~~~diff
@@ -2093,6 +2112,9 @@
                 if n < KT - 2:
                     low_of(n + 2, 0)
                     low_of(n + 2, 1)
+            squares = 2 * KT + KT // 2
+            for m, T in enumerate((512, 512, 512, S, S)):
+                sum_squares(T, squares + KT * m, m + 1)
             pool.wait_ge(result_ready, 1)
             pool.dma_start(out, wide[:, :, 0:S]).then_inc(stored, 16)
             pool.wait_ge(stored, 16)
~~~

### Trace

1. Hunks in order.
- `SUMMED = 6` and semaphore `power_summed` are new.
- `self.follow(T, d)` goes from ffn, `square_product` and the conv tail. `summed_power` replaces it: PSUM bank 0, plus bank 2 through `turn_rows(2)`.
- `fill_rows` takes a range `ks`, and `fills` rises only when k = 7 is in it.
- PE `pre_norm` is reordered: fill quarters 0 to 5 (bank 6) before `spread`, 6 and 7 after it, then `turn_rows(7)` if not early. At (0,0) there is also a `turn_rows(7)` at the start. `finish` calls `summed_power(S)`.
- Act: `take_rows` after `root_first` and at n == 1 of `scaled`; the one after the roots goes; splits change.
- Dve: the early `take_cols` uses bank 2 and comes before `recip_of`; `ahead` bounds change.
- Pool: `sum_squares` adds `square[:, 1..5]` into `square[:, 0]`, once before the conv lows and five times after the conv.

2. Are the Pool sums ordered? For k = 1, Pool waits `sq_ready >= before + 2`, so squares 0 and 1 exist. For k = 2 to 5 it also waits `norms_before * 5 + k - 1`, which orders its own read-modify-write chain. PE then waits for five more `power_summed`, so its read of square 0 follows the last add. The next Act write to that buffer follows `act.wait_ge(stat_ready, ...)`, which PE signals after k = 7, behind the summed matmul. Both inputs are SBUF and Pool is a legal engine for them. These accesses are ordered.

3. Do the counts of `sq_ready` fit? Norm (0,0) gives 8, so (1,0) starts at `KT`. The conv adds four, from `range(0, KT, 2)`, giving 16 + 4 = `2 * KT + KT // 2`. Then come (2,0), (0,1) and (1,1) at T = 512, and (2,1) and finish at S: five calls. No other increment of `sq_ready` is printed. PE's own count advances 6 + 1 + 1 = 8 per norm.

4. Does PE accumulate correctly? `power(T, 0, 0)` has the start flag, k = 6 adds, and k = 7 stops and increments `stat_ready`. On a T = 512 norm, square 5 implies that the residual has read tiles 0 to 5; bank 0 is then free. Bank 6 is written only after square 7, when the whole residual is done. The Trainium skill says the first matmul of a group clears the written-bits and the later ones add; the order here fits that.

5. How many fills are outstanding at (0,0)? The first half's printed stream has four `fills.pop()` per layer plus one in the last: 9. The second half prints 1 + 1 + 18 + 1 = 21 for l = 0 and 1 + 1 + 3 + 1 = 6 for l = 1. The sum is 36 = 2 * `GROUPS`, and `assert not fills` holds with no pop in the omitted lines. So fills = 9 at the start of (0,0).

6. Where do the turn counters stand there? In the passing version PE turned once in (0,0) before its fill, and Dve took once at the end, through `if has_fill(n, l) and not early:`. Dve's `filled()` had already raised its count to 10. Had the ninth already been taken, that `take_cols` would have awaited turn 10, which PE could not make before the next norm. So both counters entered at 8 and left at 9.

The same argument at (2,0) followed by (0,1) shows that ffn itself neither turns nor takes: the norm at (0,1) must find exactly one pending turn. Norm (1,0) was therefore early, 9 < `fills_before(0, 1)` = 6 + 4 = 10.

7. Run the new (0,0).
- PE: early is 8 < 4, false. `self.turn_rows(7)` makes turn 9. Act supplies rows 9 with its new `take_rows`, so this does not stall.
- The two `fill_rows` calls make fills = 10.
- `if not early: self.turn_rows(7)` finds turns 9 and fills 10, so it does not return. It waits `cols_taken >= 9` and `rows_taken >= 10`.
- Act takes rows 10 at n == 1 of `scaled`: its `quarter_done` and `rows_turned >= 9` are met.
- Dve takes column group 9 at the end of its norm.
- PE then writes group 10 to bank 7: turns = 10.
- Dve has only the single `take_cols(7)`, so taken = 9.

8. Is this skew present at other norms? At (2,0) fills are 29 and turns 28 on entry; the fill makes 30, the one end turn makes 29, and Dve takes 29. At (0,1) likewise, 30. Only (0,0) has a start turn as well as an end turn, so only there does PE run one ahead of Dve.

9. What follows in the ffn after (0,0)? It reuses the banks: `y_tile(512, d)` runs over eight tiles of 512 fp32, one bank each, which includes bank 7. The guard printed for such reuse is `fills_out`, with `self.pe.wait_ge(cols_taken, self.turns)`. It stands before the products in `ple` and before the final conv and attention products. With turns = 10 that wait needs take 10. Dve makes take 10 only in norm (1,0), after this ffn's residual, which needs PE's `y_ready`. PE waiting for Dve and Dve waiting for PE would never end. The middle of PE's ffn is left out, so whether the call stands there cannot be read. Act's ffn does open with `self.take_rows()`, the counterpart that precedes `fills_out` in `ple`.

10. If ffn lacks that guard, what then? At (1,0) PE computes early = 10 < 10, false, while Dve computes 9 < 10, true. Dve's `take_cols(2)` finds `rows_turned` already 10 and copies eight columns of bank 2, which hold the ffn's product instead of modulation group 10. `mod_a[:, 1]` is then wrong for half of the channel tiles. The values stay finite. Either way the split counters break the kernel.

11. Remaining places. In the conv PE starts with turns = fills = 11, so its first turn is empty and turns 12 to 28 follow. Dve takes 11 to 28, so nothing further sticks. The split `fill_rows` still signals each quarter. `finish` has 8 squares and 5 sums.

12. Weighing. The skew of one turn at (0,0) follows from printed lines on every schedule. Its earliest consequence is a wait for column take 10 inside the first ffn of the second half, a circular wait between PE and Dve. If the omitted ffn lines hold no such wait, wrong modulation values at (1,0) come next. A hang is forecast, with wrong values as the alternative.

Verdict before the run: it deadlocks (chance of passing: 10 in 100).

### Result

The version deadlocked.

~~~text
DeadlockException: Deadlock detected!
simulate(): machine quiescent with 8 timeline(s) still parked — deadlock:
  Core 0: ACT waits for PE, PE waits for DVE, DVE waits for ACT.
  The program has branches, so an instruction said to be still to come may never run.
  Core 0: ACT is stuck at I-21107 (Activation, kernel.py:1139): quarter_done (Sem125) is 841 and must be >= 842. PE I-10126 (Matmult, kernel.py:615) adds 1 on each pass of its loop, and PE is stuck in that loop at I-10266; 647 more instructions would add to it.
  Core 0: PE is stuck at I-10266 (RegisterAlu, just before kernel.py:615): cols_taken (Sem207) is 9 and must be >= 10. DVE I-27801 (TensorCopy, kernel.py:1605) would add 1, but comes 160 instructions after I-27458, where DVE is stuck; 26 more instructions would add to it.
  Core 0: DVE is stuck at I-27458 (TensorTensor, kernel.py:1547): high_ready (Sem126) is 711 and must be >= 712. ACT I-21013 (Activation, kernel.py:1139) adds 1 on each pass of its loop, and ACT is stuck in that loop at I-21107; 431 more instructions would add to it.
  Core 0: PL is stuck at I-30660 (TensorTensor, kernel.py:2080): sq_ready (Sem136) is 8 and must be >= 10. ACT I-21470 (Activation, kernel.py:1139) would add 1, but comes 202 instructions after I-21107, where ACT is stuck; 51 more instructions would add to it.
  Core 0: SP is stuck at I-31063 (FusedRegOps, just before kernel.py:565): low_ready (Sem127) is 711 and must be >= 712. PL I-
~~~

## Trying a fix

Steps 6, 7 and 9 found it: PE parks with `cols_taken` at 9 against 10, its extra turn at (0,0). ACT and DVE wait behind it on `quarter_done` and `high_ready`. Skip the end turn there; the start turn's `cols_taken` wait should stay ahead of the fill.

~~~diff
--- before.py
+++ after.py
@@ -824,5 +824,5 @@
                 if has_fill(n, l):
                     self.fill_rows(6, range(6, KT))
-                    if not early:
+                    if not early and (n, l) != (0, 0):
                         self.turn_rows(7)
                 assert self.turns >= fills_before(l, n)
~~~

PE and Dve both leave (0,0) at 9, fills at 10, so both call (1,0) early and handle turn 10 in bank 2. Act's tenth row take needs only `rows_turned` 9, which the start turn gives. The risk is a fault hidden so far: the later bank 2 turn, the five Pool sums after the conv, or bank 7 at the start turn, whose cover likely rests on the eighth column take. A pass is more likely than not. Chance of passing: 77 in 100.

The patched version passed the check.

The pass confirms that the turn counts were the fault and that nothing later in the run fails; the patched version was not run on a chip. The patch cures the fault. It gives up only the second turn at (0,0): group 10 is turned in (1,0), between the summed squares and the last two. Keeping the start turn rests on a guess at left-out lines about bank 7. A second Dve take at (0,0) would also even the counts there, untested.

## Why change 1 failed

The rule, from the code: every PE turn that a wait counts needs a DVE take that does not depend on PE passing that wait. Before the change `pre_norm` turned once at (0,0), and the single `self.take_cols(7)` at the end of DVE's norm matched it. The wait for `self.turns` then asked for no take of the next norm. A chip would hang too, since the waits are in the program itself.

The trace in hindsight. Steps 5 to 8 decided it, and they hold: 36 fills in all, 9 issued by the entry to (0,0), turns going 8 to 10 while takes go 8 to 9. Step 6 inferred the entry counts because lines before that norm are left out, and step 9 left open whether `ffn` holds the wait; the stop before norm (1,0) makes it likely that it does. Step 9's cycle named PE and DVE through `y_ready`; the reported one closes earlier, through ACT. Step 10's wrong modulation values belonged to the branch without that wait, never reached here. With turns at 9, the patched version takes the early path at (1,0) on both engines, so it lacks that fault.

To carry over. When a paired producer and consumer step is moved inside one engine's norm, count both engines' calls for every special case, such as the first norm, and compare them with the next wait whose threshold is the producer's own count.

────────────────

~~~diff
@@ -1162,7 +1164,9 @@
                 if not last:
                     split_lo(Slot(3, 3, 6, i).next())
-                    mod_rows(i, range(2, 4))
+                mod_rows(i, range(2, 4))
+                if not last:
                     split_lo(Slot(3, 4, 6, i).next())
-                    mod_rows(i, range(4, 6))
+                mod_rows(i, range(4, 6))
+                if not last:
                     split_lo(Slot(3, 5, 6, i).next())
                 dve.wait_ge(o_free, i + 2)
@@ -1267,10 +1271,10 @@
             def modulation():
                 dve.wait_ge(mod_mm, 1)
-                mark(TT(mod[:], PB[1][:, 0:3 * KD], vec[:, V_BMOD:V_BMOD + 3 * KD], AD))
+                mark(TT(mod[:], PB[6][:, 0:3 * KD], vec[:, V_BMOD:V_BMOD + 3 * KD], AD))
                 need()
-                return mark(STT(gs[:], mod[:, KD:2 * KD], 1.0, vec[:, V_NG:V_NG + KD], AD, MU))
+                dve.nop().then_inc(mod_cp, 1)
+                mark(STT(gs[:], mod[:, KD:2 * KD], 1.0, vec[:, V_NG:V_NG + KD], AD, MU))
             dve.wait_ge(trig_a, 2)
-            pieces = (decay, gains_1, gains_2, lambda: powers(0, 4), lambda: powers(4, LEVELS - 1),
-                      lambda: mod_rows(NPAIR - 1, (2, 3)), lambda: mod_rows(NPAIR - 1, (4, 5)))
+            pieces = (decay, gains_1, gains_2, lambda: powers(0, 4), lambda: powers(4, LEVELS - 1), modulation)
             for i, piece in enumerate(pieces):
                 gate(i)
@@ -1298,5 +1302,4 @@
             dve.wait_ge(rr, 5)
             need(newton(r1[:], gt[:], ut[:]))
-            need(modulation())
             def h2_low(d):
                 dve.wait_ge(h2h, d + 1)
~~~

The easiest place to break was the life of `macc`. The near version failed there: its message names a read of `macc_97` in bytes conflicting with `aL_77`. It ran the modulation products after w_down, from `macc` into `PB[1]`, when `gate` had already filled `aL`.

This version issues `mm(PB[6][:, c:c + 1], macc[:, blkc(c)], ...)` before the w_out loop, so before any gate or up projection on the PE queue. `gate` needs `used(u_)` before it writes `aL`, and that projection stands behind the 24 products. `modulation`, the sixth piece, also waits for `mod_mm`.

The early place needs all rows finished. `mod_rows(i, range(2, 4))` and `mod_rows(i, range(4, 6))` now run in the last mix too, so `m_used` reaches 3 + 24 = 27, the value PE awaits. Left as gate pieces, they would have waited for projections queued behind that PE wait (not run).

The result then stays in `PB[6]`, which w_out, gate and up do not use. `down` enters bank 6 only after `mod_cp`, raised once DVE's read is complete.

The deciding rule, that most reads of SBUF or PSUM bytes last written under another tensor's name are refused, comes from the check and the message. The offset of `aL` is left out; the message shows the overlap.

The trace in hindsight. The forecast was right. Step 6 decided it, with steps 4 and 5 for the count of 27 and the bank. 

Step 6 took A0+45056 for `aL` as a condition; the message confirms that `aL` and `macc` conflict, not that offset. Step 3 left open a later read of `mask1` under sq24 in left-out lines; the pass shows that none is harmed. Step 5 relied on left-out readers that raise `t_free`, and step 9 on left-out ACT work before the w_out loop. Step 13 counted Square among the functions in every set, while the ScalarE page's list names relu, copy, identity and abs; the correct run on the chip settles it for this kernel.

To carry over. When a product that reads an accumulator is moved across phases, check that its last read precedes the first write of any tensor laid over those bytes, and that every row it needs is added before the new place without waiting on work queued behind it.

────────────────

=== WHAT YOU HAVE TO DO ===
From the records above, print only the lines between the one holding "- PE then writes" and the one holding "8. Is this skew", inclusive, exactly as they stand.

=== OUTPUT FOR THIS TASK ===
- PE then writes group 10 to bank 7: turns = 10.
- Dve has only the single `take_cols(7)`, so taken = 9.

8. Is this skew present at other norms? At (2,0) fills are 29 and turns 28 on entry; the fill makes 30, the one end turn makes 29, and Dve takes 29. At (0,1) likewise, 30. Only (0,0) has a start turn as well as an end turn, so only there does PE run one ahead of Dve.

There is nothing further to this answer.